→ **Working data**
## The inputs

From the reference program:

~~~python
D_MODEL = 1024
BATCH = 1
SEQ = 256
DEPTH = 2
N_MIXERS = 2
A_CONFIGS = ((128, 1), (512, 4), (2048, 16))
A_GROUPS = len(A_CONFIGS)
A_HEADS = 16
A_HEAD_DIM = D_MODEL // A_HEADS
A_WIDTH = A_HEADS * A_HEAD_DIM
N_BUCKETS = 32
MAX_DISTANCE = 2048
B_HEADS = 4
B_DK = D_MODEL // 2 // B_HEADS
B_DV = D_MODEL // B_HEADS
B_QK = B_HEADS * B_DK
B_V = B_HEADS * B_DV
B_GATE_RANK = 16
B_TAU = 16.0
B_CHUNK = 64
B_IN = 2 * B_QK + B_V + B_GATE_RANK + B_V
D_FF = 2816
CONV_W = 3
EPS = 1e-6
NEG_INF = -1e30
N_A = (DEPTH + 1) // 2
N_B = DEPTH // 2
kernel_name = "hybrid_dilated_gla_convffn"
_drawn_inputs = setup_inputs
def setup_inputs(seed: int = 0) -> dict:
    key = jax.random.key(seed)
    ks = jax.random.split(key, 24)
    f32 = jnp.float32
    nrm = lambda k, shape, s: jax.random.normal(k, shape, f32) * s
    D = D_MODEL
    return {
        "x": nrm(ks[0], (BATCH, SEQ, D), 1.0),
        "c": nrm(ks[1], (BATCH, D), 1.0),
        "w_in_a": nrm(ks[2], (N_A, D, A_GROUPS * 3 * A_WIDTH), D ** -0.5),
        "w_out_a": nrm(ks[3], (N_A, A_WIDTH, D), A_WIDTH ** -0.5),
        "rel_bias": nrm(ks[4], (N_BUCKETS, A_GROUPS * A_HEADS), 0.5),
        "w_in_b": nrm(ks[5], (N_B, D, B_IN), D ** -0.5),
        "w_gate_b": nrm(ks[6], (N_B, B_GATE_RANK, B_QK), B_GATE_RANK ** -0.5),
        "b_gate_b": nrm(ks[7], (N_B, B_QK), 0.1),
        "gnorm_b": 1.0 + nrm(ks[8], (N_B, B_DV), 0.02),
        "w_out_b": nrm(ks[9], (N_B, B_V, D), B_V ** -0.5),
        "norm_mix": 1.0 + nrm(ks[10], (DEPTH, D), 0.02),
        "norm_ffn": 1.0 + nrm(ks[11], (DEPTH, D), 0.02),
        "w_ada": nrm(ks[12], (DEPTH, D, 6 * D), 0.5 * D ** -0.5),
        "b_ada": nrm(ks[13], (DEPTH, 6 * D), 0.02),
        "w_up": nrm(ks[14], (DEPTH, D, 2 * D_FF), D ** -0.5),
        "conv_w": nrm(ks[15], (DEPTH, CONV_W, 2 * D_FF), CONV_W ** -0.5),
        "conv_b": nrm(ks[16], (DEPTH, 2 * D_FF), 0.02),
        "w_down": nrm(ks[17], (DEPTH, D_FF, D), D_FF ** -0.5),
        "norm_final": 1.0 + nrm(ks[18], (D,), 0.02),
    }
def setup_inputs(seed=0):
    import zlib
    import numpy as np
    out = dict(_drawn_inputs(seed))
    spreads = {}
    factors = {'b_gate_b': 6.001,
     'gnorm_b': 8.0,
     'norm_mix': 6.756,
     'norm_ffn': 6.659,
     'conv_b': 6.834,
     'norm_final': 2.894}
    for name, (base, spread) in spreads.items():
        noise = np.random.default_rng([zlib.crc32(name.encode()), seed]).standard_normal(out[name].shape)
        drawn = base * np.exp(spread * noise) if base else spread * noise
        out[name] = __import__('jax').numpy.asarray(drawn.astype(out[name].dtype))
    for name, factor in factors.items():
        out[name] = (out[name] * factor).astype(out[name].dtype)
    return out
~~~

→ **Task details**
Where the line containing "for name, (base, spread)" appears, begin a word-for-word copy and carry it through the last line of the listing, leaving out all other lines.

→ **Finished task**
    for name, (base, spread) in spreads.items():
        noise = np.random.default_rng([zlib.crc32(name.encode()), seed]).standard_normal(out[name].shape)
        drawn = base * np.exp(spread * noise) if base else spread * noise
        out[name] = __import__('jax').numpy.asarray(drawn.astype(out[name].dtype))
    for name, factor in factors.items():
        out[name] = (out[name] * factor).astype(out[name].dtype)
    return out
~~~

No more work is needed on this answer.